─── PROVIDED MATERIAL ───

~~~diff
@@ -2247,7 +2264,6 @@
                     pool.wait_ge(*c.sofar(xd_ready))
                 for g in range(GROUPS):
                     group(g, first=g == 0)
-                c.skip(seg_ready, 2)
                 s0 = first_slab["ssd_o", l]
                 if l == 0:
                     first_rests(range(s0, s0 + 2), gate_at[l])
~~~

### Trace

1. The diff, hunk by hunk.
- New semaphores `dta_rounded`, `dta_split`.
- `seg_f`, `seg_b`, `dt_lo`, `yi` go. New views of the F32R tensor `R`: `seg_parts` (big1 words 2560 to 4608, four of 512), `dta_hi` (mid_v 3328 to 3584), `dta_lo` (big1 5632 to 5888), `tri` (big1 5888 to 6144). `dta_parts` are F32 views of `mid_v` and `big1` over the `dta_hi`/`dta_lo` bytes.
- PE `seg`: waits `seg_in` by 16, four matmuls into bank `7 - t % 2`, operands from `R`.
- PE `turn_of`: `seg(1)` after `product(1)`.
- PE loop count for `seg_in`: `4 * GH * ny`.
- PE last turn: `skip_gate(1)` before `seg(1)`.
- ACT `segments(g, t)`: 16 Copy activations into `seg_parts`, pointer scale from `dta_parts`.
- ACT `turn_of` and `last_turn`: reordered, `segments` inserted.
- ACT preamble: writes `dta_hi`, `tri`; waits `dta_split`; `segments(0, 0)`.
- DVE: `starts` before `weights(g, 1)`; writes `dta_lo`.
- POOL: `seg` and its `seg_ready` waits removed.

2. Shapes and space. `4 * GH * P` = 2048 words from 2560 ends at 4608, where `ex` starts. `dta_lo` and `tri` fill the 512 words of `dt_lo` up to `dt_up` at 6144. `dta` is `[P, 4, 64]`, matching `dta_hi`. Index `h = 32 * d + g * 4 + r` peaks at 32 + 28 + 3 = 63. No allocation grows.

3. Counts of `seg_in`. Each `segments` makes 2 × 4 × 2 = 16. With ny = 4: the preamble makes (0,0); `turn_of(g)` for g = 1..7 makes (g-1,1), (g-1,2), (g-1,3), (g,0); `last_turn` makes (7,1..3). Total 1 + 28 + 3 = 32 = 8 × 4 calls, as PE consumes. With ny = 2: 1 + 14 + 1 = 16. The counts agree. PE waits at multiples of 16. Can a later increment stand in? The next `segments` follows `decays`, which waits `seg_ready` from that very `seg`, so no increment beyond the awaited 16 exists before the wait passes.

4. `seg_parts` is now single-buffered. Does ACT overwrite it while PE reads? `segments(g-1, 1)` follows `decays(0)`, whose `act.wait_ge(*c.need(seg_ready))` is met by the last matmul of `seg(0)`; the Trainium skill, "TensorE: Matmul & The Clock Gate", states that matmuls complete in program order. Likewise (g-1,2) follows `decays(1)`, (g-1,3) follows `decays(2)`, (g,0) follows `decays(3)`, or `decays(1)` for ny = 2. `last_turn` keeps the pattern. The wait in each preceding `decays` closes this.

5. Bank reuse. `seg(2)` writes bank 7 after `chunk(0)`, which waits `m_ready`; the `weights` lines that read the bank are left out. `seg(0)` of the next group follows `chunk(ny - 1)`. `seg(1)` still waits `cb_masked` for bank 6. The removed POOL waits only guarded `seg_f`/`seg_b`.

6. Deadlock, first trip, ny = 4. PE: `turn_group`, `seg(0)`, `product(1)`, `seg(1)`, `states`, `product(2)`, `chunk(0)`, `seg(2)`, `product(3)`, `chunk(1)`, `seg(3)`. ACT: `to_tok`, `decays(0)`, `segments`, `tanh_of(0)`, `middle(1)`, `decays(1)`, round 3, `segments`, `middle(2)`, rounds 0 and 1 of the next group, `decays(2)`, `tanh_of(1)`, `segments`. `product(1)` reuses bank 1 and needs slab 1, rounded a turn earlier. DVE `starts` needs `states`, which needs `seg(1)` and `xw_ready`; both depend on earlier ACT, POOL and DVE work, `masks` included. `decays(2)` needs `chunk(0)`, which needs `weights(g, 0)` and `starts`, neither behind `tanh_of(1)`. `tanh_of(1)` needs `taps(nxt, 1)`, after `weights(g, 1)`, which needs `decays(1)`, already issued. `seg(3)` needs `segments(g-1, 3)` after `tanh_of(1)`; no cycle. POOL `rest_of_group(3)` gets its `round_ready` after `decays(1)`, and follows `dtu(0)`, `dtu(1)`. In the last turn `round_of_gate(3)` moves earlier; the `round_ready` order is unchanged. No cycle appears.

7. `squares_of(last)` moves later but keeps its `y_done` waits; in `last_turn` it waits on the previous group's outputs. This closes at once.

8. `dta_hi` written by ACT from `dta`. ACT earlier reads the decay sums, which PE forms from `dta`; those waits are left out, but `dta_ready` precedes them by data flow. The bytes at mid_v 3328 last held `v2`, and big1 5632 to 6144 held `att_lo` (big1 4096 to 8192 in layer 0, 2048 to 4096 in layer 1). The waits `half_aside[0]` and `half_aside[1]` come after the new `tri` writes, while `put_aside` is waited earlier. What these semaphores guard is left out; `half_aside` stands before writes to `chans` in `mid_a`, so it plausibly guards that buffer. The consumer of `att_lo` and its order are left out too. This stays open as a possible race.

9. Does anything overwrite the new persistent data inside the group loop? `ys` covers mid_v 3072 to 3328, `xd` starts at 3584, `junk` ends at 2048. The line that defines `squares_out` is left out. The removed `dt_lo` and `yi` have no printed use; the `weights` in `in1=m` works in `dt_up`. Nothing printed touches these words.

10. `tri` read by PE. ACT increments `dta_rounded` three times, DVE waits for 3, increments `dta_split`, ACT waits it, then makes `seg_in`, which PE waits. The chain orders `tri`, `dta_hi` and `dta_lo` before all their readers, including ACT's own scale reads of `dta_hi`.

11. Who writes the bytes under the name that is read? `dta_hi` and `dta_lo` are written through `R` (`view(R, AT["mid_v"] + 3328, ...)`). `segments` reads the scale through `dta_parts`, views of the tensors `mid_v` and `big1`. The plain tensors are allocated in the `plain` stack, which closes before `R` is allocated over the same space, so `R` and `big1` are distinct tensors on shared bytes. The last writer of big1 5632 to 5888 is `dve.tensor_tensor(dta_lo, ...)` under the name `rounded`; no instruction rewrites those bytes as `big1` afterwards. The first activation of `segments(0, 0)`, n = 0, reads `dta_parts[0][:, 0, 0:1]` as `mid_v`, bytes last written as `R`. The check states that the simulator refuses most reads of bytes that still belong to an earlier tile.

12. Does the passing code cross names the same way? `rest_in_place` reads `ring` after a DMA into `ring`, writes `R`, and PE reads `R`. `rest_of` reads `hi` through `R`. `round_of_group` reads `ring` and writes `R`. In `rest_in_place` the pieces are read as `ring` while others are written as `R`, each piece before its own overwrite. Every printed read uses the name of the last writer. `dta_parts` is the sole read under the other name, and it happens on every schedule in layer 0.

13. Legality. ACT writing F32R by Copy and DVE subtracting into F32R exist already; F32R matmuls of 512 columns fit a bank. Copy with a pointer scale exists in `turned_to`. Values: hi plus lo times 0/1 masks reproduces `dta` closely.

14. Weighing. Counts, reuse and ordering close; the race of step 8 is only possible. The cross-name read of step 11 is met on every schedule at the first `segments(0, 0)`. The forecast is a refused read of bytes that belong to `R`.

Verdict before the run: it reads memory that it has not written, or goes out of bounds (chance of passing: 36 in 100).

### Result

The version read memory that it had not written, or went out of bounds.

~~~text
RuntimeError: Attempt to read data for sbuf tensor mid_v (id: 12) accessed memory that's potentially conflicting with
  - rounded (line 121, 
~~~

───

• TASK
Restate word for word the entries above from the line with "Verdict before the" through the line with "RuntimeError: Attempt to", inclusive, leaving out everything else.

• WRITTEN SOLUTION
Verdict before the run: it reads memory that it has not written, or goes out of bounds (chance of passing: 36 in 100).

### Result

The version read memory that it had not written, or went out of bounds.

~~~text
RuntimeError: Attempt to read data for sbuf tensor mid_v (id: 12) accessed memory that's potentially conflicting with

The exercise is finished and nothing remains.